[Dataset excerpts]
━━━━━━━━━━━━━━━━━━━━━━━━━━━━━━

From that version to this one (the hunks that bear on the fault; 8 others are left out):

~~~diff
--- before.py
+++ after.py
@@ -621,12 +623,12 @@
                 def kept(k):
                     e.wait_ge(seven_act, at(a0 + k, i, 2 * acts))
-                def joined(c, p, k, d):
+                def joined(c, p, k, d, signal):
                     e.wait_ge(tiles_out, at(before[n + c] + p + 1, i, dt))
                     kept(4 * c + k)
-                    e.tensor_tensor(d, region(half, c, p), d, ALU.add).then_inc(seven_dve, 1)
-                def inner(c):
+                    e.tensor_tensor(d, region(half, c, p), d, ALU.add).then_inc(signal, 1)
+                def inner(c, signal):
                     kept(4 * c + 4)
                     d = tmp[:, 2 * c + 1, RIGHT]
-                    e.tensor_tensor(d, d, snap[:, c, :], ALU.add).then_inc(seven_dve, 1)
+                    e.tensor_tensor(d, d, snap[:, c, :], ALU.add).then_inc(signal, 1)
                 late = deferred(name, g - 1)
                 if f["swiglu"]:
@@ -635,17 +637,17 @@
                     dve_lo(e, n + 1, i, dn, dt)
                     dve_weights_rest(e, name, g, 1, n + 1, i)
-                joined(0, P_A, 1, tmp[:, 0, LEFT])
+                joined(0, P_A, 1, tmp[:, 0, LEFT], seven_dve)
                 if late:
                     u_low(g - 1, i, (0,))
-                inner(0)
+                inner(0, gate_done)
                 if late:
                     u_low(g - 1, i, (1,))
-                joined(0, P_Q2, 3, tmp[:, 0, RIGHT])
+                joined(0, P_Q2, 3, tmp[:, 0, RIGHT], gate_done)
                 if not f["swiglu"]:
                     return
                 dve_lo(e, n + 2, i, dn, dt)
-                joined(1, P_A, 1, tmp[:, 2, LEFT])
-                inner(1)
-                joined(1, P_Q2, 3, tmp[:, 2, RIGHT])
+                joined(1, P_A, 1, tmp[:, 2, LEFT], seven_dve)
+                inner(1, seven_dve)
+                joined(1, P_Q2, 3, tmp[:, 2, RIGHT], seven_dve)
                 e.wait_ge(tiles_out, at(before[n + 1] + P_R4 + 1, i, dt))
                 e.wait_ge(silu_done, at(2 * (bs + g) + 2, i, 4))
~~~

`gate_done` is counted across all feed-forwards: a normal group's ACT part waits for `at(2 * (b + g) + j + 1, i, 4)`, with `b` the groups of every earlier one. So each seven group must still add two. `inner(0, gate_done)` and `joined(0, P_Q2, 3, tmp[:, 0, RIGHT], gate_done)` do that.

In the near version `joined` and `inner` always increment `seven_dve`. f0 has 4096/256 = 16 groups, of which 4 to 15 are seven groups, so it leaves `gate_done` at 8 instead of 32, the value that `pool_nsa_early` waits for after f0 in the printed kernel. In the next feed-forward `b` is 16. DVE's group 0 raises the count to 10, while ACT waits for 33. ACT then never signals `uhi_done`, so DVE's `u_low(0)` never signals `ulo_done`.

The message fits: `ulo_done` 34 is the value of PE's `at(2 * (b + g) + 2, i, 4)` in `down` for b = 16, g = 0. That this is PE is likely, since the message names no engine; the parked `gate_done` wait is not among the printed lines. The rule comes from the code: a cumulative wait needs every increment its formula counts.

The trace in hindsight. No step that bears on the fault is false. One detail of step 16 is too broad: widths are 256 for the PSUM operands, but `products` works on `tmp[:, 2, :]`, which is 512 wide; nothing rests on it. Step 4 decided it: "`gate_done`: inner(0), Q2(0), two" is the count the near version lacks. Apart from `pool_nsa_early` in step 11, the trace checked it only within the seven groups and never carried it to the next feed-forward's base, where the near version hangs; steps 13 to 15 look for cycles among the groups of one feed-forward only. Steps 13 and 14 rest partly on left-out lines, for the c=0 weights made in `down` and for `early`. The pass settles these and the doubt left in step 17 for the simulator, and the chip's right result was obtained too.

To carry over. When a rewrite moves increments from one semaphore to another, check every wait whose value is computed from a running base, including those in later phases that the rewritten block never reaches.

━━━━━━━━━━━━━━━━━━━━━━━━━━━━━━

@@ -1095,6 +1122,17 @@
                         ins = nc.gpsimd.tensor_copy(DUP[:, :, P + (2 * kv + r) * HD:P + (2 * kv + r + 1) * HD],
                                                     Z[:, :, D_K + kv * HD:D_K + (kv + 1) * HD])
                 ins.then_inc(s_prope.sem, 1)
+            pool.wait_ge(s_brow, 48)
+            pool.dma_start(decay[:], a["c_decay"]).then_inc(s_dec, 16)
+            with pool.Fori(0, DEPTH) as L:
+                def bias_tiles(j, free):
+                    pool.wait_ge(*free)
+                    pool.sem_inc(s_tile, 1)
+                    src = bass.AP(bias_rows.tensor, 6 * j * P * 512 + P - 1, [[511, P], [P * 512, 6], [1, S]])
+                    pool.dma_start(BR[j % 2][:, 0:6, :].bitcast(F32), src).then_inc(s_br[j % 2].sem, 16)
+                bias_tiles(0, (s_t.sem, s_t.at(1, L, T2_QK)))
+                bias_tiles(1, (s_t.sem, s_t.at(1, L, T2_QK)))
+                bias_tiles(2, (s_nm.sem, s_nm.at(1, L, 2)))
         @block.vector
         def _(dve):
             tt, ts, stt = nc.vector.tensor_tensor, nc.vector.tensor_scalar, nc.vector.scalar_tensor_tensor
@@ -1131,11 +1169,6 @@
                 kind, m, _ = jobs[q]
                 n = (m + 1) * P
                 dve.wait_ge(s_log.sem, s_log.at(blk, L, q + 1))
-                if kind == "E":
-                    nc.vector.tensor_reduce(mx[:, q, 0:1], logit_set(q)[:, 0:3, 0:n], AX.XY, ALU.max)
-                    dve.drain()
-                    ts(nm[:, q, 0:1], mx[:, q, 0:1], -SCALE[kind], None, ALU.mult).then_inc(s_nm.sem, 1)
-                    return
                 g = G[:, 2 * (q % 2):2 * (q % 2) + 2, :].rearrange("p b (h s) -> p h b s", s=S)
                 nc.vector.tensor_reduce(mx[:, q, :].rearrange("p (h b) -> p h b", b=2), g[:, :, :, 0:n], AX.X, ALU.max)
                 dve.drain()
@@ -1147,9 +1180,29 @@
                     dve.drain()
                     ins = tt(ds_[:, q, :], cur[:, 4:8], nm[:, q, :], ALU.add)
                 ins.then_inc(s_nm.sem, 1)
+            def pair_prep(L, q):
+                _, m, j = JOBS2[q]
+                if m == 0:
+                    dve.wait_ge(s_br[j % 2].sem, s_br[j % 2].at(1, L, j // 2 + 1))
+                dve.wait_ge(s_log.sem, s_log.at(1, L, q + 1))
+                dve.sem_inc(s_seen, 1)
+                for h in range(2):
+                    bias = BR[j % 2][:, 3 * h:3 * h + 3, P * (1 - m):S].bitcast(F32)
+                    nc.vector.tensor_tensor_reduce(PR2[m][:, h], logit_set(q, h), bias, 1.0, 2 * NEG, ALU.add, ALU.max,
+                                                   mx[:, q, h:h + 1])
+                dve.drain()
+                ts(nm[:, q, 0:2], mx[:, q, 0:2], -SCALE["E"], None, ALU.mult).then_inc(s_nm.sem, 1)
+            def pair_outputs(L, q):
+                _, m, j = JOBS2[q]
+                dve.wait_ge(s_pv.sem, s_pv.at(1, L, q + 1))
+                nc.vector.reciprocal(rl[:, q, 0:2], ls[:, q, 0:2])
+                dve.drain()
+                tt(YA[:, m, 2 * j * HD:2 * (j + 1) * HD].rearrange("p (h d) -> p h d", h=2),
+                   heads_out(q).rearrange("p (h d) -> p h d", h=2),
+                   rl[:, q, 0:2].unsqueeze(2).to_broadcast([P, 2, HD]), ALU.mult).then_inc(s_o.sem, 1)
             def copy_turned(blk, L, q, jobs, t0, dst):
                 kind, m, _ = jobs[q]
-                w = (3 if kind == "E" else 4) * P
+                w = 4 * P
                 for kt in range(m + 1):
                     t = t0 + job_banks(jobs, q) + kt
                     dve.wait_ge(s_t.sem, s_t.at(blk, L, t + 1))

━━━━━━━━━━━━━━━━━━━━━━━━━━━━━━

## EXERCISE PROMPT
The lines above starting at the one that contains "0:n], AX.XY, ALU.max)" and ending at the one that contains "ins.then_inc(s_nm.sem, 1)" must be transcribed exactly, and no other lines may appear.

## ANSWER SECTION
-                    nc.vector.tensor_reduce(mx[:, q, 0:1], logit_set(q)[:, 0:3, 0:n], AX.XY, ALU.max)
-                    dve.drain()
-                    ts(nm[:, q, 0:1], mx[:, q, 0:1], -SCALE[kind], None, ALU.mult).then_inc(s_nm.sem, 1)
-                    return
                 g = G[:, 2 * (q % 2):2 * (q % 2) + 2, :].rearrange("p b (h s) -> p h b s", s=S)
                 nc.vector.tensor_reduce(mx[:, q, :].rearrange("p (h b) -> p h b", b=2), g[:, :, :, 0:n], AX.X, ALU.max)
                 dve.drain()
@@ -1147,9 +1180,29 @@
                     dve.drain()
                     ins = tt(ds_[:, q, :], cur[:, 4:8], nm[:, q, :], ALU.add)
                 ins.then_inc(s_nm.sem, 1)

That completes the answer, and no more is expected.